DIRECTIONS FOR THIS TASK >>
Show every line of the data that contains the string "packets".
----- SUPPLIED MATERIAL
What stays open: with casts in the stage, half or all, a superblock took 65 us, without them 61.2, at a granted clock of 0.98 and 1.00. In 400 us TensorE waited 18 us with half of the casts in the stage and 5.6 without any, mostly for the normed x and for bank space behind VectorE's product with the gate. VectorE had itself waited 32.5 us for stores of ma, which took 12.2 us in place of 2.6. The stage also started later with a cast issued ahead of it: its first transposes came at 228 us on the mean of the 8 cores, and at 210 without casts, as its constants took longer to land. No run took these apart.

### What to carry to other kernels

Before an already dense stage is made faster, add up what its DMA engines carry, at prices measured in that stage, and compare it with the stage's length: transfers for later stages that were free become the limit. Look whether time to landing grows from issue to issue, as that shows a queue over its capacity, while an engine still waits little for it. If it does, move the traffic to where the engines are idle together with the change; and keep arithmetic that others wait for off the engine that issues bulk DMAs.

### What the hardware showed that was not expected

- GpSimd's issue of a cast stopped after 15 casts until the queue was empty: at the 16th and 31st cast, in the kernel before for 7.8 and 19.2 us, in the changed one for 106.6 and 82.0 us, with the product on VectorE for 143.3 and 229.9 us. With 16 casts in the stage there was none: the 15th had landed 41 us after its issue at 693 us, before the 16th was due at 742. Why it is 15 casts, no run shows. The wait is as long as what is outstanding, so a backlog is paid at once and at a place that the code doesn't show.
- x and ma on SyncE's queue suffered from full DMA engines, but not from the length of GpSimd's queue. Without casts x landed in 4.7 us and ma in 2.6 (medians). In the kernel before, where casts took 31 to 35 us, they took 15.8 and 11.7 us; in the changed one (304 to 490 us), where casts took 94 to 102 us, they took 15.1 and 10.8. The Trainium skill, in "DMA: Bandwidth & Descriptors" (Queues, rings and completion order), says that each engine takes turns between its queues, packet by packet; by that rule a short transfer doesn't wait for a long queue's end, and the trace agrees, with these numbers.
----------
----- SUPPLIED MATERIAL
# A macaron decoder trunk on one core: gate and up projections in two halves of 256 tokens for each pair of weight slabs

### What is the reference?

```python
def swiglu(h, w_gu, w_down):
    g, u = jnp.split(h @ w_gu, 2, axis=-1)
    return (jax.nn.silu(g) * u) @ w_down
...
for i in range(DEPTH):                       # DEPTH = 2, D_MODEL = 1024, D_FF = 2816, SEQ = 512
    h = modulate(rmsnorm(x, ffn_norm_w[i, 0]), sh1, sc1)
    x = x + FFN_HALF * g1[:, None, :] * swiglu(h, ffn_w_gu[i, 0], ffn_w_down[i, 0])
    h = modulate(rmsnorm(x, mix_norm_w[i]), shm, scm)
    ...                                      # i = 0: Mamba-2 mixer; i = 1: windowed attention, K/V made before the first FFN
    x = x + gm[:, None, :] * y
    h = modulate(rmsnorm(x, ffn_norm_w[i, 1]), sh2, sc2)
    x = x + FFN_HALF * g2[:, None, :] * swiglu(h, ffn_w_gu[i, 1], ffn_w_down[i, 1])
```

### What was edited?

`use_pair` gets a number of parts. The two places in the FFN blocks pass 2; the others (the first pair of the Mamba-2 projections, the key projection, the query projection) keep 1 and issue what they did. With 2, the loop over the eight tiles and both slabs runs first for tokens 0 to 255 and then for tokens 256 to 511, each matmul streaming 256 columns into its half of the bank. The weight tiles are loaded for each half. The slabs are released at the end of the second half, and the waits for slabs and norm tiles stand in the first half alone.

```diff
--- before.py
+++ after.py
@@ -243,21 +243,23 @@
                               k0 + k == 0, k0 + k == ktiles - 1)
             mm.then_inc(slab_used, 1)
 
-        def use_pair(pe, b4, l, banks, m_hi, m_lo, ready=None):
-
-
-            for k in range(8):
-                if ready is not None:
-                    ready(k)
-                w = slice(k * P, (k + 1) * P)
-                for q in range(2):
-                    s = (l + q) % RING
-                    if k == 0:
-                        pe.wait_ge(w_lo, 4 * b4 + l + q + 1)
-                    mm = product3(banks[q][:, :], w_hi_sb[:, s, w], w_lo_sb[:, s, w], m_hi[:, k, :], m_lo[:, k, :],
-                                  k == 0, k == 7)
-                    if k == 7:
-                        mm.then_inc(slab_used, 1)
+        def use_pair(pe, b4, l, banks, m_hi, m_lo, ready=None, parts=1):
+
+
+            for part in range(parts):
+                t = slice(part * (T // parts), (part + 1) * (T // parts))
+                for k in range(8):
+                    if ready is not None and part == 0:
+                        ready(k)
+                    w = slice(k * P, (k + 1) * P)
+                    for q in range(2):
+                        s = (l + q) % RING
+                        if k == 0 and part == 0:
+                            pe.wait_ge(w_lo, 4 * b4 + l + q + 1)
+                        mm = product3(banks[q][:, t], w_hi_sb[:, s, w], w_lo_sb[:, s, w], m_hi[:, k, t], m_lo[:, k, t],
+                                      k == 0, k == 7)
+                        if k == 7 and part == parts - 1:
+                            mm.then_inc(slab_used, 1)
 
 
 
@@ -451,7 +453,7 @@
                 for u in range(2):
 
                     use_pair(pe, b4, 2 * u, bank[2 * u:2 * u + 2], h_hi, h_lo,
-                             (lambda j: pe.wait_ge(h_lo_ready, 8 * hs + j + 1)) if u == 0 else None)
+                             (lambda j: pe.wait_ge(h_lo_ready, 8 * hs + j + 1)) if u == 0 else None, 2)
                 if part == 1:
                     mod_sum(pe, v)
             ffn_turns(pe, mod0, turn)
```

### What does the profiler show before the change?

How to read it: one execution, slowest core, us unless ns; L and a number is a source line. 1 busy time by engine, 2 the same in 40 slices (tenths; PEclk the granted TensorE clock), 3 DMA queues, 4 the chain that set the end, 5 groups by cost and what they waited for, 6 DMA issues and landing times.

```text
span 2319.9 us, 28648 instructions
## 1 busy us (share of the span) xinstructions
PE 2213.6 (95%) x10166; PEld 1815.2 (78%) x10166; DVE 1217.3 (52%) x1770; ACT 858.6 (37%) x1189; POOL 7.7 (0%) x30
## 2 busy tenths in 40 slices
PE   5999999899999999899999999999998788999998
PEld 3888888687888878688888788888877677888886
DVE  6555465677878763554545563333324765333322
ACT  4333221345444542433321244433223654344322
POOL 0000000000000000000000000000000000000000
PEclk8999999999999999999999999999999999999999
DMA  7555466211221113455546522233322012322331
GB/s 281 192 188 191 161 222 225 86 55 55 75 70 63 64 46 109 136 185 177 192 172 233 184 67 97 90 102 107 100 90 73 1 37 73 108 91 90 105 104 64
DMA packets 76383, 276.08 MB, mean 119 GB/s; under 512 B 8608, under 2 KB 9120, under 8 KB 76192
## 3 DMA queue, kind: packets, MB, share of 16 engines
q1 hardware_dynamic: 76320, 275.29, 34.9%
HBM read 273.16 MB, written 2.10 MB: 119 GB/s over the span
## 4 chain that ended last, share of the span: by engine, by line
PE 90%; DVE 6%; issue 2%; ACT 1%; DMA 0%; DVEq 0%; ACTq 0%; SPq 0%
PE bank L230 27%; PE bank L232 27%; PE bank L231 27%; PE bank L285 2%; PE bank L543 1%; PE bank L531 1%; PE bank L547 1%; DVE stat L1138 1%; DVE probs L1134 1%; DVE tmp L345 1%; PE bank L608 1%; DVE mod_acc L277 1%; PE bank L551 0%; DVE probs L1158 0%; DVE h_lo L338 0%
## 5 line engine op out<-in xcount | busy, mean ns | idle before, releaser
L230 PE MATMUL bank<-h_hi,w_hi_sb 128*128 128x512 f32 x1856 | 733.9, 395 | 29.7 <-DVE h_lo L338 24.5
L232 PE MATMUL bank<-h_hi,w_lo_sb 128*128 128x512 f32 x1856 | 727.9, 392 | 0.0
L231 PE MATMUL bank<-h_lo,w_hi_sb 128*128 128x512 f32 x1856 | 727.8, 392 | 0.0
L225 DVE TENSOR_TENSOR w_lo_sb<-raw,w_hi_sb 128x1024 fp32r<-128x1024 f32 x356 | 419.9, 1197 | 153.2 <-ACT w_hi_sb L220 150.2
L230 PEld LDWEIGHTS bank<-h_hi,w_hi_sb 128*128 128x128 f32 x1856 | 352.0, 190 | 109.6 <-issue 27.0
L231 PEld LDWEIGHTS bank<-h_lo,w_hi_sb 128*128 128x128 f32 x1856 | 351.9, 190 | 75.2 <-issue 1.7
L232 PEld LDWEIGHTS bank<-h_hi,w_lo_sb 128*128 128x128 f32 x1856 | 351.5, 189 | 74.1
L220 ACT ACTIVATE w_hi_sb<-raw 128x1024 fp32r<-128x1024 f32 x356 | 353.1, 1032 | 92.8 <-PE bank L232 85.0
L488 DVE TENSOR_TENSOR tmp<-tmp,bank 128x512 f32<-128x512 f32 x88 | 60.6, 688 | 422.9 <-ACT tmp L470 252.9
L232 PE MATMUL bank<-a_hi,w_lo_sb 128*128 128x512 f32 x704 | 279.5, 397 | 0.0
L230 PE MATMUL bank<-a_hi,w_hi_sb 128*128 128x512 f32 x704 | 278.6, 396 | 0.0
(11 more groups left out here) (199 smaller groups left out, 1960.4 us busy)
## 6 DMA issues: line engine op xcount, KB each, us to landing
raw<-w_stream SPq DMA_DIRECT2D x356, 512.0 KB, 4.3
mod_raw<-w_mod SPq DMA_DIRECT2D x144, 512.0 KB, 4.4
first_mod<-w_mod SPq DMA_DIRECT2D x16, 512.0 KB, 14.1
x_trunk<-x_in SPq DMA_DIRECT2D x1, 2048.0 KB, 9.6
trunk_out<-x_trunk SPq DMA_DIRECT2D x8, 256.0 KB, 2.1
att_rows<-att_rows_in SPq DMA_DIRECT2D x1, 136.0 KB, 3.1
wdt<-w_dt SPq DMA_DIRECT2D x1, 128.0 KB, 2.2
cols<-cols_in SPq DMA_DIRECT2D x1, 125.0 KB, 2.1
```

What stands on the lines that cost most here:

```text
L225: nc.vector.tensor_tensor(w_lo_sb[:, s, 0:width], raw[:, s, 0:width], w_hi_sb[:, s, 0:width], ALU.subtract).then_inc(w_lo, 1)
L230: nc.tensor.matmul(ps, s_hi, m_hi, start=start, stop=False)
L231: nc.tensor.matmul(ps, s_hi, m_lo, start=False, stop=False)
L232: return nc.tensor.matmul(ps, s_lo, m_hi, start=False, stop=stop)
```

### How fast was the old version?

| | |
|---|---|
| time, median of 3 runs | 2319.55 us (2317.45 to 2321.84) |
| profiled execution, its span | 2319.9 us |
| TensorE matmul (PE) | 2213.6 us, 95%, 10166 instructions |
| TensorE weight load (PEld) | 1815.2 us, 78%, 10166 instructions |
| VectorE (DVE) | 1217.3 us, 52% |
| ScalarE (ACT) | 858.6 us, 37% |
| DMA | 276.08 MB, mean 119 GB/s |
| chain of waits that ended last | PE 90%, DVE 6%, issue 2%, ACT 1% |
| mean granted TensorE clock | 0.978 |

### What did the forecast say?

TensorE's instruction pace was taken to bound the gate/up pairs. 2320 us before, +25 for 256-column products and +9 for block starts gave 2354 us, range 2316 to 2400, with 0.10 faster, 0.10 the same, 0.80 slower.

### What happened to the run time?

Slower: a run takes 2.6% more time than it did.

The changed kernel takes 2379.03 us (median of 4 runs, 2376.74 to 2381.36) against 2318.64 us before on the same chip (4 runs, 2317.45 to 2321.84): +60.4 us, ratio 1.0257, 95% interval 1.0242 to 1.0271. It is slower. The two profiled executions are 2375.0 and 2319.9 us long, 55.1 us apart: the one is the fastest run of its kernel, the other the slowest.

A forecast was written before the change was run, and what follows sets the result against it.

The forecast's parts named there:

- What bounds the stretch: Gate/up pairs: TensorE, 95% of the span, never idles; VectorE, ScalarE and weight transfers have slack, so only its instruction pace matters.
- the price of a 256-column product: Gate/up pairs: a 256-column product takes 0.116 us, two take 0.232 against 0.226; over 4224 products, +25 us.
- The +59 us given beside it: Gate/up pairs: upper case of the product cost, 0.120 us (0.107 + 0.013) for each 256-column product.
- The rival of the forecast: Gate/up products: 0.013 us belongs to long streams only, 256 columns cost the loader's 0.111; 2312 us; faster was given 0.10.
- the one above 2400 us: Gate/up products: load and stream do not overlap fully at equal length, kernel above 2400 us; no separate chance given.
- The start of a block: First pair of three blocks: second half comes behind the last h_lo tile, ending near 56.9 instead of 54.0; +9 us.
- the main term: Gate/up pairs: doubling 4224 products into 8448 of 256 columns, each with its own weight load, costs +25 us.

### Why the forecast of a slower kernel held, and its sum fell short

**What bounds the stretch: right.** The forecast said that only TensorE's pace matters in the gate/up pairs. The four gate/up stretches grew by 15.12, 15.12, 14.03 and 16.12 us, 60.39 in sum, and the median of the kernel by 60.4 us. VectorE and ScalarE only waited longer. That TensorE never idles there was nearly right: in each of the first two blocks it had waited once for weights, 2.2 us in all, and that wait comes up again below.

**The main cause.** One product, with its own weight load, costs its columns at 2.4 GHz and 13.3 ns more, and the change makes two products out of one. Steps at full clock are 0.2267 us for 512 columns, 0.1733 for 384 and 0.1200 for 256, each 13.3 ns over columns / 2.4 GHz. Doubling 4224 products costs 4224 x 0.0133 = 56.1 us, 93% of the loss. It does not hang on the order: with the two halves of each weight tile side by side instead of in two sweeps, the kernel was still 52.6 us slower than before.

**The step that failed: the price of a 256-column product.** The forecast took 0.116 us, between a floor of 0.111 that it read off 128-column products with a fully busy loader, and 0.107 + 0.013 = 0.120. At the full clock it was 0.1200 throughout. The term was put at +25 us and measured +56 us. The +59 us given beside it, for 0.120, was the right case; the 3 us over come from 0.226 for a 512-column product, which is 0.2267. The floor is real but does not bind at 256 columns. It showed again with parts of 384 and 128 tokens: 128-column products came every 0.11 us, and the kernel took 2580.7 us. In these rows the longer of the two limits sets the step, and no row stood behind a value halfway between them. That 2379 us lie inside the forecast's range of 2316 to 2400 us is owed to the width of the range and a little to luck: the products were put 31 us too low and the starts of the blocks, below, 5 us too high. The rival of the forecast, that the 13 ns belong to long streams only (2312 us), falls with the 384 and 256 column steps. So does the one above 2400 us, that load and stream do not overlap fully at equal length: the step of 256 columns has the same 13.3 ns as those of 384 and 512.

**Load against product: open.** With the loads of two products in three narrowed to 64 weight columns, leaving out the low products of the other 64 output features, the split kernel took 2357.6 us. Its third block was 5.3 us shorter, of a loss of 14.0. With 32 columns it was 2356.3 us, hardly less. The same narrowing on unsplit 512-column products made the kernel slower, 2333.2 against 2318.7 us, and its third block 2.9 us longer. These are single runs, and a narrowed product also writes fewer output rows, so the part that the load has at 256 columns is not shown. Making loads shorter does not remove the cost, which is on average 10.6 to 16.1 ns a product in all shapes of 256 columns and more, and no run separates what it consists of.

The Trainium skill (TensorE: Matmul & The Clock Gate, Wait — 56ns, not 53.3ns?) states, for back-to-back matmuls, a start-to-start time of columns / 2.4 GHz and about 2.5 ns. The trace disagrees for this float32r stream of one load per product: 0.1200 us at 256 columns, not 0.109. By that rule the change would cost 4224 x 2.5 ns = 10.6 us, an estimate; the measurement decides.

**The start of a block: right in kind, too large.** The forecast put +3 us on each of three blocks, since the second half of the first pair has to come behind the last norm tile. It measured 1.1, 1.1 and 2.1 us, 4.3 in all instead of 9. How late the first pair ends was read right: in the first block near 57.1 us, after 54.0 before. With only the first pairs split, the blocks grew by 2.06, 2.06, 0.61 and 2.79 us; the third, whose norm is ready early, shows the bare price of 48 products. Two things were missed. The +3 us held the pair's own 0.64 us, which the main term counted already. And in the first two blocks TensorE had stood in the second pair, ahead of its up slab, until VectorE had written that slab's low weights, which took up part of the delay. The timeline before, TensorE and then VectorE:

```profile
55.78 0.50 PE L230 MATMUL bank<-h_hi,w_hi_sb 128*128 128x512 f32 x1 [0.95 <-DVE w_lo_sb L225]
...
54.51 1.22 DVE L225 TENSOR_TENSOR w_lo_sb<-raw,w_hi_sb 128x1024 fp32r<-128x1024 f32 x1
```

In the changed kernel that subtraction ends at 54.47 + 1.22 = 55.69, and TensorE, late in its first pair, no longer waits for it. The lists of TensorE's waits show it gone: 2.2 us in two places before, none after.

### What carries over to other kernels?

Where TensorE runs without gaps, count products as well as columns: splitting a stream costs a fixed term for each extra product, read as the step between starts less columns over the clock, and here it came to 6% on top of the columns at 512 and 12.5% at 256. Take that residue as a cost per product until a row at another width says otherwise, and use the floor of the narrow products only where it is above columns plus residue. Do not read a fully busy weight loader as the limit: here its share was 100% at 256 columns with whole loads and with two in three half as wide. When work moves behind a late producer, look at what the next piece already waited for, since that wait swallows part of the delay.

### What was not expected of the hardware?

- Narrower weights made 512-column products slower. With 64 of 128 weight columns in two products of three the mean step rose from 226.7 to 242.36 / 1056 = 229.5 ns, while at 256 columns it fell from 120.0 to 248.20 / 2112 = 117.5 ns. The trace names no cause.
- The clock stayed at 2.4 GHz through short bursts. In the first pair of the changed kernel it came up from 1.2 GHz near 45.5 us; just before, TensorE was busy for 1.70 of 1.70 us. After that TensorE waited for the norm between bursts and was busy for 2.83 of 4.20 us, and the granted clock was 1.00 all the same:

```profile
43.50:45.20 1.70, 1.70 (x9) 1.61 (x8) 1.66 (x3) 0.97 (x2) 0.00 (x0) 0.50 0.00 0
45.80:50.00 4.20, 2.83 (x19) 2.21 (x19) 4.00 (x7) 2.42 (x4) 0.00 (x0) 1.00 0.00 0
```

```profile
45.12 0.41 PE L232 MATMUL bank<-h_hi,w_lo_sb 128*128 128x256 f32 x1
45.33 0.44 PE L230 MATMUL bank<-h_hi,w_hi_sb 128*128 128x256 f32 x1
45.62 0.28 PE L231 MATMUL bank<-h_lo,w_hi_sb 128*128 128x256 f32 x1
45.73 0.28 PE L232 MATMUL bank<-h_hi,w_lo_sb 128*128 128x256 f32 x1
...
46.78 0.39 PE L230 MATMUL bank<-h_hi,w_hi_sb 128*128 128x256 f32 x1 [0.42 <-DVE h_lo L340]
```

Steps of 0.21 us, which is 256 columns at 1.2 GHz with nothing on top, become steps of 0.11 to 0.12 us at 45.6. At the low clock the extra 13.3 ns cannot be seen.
----------
----- SUPPLIED MATERIAL
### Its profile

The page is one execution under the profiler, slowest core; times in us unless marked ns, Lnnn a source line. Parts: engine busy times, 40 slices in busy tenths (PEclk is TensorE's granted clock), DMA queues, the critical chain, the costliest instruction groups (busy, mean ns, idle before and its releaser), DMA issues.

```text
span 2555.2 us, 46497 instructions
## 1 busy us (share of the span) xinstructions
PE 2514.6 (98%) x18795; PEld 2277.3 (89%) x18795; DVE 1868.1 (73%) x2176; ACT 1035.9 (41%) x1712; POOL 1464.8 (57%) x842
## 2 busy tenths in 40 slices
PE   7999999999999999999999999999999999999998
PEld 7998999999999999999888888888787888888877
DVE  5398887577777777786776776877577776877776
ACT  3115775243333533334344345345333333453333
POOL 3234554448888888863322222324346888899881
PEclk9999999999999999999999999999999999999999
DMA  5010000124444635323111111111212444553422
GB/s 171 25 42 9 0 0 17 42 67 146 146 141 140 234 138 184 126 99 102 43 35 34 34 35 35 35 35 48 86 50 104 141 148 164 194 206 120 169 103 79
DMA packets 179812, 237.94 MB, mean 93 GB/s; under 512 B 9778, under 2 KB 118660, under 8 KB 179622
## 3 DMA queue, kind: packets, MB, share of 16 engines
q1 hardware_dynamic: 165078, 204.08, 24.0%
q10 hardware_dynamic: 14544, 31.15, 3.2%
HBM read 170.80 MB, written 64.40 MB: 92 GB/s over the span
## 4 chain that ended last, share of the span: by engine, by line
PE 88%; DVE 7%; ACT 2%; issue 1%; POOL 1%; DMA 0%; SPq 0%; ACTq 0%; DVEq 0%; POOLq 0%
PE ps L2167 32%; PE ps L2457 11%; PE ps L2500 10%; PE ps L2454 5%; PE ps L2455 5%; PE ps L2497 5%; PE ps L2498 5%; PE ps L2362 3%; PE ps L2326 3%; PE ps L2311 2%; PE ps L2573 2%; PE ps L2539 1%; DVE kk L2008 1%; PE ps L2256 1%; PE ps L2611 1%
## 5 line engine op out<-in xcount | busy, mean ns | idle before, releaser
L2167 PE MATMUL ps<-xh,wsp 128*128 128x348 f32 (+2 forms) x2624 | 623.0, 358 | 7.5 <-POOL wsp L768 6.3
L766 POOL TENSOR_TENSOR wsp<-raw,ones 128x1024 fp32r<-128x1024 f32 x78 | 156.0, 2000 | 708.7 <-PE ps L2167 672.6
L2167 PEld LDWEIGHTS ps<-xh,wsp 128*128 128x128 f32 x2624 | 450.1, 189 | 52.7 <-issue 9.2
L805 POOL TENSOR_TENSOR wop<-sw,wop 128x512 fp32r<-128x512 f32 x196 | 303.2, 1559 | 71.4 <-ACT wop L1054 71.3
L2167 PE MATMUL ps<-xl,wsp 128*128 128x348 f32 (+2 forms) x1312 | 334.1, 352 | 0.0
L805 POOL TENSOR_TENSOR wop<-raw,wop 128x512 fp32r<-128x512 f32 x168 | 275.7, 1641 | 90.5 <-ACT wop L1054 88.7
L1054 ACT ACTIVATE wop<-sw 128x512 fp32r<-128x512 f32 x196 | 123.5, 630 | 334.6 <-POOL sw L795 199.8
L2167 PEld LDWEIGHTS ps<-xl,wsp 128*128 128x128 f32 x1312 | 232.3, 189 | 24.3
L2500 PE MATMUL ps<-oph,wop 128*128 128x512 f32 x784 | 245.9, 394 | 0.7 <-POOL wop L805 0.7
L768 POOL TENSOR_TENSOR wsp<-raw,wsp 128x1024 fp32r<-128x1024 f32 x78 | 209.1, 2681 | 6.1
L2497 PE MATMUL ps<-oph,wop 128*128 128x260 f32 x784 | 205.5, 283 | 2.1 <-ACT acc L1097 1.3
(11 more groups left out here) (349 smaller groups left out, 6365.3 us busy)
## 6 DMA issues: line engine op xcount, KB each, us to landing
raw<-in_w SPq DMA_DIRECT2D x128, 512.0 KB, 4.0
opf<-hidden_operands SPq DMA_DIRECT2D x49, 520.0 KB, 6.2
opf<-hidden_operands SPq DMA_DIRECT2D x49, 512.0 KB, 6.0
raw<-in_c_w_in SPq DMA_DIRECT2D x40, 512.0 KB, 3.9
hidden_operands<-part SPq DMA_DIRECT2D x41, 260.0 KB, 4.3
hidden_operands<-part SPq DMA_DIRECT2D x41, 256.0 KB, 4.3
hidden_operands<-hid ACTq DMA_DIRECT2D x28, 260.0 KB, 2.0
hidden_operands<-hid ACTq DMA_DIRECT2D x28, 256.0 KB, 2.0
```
----------
SOLVED PROBLEM >>
DMA packets 76383, 276.08 MB, mean 119 GB/s; under 512 B 8608, under 2 KB 9120, under 8 KB 76192
## 3 DMA queue, kind: packets, MB, share of 16 engines
DMA packets 179812, 237.94 MB, mean 93 GB/s; under 512 B 9778, under 2 KB 118660, under 8 KB 179622
## 3 DMA queue, kind: packets, MB, share of 16 engines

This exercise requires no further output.